• _WHAT YOU HAVE TO DO_:
Please return the lines below verbatim, beginning at the one that has "[((k, i), 512)" and stopping after the one that has "P)) for i in range(2)]", and add no other lines.

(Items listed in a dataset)
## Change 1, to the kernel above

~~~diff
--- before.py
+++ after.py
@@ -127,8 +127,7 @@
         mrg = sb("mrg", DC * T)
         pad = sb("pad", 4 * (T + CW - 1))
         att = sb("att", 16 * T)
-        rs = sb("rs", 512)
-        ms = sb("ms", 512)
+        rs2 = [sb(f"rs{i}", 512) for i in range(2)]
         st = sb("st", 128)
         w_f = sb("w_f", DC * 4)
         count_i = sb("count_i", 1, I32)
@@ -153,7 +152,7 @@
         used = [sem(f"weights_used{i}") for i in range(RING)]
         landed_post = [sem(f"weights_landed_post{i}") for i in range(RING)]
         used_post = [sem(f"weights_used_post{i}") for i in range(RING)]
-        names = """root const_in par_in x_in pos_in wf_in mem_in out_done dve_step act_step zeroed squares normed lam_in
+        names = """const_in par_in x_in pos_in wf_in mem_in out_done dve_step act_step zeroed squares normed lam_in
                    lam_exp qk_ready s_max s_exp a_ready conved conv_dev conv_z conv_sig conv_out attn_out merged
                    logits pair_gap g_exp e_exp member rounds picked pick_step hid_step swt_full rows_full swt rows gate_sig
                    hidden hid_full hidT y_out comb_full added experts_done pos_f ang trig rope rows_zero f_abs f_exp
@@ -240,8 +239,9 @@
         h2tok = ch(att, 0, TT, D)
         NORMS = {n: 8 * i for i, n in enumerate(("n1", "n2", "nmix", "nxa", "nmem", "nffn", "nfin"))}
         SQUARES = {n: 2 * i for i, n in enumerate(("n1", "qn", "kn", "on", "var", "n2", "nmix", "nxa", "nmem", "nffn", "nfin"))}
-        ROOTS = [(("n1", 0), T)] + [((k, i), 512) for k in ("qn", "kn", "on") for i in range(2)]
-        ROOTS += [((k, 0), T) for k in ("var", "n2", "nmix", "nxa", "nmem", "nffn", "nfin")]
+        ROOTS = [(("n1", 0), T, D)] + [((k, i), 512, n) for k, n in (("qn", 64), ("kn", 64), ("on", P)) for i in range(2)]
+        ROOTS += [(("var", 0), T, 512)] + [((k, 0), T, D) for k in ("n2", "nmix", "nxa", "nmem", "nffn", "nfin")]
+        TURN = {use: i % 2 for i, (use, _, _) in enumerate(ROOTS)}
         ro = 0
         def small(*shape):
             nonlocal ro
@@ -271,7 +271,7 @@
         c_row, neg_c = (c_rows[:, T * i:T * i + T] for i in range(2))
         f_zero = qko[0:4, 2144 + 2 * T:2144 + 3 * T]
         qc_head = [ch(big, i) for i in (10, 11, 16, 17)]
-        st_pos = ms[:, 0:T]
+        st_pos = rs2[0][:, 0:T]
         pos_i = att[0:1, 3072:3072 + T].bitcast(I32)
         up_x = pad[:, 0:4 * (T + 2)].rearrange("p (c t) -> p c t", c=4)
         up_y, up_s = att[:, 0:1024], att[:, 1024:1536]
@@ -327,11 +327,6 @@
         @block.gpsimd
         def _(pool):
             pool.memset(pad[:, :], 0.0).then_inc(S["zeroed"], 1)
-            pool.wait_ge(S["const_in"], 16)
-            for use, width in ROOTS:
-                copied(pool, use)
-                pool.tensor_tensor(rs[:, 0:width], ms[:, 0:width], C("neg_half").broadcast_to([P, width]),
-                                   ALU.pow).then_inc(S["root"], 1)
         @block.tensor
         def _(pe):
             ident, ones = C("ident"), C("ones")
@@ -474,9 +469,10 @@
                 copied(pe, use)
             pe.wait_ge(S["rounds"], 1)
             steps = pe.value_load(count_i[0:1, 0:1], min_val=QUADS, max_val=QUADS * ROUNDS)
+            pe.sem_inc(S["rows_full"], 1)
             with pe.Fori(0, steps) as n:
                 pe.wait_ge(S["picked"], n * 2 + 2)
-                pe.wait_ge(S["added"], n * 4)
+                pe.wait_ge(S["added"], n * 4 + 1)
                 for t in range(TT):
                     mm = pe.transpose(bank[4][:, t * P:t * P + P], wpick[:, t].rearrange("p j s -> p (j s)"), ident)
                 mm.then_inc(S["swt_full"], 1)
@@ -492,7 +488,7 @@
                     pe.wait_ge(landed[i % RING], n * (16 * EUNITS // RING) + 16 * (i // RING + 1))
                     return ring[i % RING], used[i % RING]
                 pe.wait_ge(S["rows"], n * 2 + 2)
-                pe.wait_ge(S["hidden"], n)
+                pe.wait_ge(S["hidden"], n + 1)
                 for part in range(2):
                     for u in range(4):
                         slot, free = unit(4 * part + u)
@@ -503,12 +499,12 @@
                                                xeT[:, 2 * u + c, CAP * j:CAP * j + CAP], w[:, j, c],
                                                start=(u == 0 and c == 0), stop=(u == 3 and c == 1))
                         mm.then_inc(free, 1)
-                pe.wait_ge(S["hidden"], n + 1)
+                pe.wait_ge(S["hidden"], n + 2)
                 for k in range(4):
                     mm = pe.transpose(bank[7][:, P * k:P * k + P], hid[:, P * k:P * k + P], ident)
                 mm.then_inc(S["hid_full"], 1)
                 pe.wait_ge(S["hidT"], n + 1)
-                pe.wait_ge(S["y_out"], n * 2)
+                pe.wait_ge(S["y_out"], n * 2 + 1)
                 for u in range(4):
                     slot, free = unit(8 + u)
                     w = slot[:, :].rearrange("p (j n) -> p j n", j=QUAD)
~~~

• _RESPONSE BELOW_:
-        ROOTS = [(("n1", 0), T)] + [((k, i), 512) for k in ("qn", "kn", "on") for i in range(2)]
-        ROOTS += [((k, 0), T) for k in ("var", "n2", "nmix", "nxa", "nmem", "nffn", "nfin")]
+        ROOTS = [(("n1", 0), T, D)] + [((k, i), 512, n) for k, n in (("qn", 64), ("kn", 64), ("on", P)) for i in range(2)]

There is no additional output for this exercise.